#### WHAT THE TASK REQUIRES:
Restate verbatim the span of lines below between the line with "within 0.2 us." and the line with "The second layer costs", including those two lines, and only that span.

Items from a dataset
=== Section Start ===
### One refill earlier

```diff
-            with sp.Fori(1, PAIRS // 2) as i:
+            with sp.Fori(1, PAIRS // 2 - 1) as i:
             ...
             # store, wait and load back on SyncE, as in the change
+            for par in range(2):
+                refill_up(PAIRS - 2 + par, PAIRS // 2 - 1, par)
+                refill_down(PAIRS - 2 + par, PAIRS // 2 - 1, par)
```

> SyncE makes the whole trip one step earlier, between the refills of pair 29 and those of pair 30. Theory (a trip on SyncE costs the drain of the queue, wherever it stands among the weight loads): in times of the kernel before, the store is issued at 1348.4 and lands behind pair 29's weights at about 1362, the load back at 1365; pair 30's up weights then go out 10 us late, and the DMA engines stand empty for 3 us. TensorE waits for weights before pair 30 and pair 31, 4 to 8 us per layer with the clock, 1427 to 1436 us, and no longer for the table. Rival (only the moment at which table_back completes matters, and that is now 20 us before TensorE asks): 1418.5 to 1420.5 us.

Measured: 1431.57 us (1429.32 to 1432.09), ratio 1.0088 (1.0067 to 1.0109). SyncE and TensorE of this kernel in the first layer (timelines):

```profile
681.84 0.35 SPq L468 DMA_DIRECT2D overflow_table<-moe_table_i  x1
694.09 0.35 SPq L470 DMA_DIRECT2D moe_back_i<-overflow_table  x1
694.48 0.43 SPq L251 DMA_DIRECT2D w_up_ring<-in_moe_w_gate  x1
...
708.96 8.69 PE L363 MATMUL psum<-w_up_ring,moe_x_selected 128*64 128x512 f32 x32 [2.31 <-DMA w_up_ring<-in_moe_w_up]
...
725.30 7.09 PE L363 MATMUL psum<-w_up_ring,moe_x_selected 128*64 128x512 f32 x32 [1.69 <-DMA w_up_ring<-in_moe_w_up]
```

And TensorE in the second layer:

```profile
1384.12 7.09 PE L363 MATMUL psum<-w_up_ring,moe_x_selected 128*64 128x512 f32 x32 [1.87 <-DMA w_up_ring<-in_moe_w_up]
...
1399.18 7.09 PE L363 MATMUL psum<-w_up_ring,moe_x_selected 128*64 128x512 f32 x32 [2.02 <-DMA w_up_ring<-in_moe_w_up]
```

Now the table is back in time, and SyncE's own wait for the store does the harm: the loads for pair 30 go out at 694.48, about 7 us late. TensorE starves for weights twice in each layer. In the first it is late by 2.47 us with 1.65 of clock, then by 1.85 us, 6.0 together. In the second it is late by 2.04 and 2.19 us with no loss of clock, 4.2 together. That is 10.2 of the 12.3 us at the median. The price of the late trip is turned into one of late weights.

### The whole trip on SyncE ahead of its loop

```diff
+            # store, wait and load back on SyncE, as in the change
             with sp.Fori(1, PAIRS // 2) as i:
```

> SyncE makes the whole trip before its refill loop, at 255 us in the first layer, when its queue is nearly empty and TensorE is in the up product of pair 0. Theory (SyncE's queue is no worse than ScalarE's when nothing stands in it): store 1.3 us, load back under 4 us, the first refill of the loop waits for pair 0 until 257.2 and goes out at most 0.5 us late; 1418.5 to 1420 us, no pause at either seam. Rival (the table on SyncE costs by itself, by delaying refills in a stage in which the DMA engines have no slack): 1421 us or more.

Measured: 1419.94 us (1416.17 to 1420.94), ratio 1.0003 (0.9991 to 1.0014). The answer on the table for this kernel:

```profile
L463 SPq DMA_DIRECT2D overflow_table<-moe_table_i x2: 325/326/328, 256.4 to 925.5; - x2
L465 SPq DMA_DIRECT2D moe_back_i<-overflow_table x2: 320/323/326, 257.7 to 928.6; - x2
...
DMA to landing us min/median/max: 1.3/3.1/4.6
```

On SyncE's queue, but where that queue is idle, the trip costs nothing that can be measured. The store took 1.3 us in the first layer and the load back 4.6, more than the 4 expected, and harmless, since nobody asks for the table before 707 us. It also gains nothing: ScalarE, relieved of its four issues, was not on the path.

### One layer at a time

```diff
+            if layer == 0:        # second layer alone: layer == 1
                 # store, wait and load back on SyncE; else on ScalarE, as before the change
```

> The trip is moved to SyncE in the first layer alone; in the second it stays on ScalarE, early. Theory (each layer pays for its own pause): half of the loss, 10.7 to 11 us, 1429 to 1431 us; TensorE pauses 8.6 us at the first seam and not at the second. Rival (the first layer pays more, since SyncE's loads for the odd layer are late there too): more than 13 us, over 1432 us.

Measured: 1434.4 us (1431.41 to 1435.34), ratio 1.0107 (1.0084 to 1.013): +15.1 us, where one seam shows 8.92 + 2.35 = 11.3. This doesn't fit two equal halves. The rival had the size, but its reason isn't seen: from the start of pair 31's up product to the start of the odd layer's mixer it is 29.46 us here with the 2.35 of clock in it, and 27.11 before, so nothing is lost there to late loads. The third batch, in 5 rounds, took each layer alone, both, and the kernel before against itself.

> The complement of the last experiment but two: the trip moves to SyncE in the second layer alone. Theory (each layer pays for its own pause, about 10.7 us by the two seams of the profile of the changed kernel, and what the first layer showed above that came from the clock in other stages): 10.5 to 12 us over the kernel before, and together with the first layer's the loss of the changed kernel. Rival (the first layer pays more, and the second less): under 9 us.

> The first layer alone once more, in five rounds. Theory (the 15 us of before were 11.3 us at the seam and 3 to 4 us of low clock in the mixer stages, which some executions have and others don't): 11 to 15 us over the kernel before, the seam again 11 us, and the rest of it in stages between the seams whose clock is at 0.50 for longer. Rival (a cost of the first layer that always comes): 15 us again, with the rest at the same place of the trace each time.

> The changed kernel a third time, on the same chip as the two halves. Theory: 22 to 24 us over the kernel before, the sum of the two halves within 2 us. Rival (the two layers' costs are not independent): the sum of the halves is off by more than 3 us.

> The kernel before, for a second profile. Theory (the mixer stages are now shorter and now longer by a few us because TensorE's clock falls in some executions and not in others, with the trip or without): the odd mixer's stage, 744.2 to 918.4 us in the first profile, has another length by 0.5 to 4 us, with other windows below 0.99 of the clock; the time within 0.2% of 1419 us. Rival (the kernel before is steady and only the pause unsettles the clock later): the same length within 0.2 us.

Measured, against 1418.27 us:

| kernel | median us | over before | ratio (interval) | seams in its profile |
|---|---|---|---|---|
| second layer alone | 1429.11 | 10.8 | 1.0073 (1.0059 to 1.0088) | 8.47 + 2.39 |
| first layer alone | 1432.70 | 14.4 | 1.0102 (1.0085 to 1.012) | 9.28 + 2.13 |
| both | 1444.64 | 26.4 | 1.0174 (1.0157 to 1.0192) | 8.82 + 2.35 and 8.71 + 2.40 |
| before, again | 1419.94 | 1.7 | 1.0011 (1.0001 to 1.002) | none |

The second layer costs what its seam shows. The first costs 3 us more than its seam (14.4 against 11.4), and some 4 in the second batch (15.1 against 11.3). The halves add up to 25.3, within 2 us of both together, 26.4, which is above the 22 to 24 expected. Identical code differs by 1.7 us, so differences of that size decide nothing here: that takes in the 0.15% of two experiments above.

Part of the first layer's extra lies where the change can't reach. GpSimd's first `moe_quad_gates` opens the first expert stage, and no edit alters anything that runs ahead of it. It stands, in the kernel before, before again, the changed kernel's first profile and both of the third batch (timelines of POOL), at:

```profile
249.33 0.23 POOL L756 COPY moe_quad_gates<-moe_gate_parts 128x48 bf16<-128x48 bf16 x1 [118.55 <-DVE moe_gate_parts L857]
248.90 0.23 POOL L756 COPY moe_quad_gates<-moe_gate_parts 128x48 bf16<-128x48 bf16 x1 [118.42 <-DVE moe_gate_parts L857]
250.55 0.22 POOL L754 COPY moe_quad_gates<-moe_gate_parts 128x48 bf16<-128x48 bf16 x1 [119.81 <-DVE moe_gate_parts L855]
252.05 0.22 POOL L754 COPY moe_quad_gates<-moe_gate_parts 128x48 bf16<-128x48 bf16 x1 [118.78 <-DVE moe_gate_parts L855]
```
=== Section End ===
#### EXERCISE RESPONSE:
> The kernel before, for a second profile. Theory (the mixer stages are now shorter and now longer by a few us because TensorE's clock falls in some executions and not in others, with the trip or without): the odd mixer's stage, 744.2 to 918.4 us in the first profile, has another length by 0.5 to 4 us, with other windows below 0.99 of the clock; the time within 0.2% of 1419 us. Rival (the kernel before is steady and only the pause unsettles the clock later): the same length within 0.2 us.

Measured, against 1418.27 us:

| kernel | median us | over before | ratio (interval) | seams in its profile |
|---|---|---|---|---|
| second layer alone | 1429.11 | 10.8 | 1.0073 (1.0059 to 1.0088) | 8.47 + 2.39 |
| first layer alone | 1432.70 | 14.4 | 1.0102 (1.0085 to 1.012) | 9.28 + 2.13 |
| both | 1444.64 | 26.4 | 1.0174 (1.0157 to 1.0192) | 8.82 + 2.35 and 8.71 + 2.40 |
| before, again | 1419.94 | 1.7 | 1.0011 (1.0001 to 1.002) | none |

The second layer costs what its seam shows. The first costs 3 us more than its seam (14.4 against 11.4), and some 4 in the second batch (15.1 against 11.3). The halves add up to 25.3, within 2 us of both together, 26.4, which is above the 22 to 24 expected. Identical code differs by 1.7 us, so differences of that size decide nothing here: that takes in the 0.15% of two experiments above.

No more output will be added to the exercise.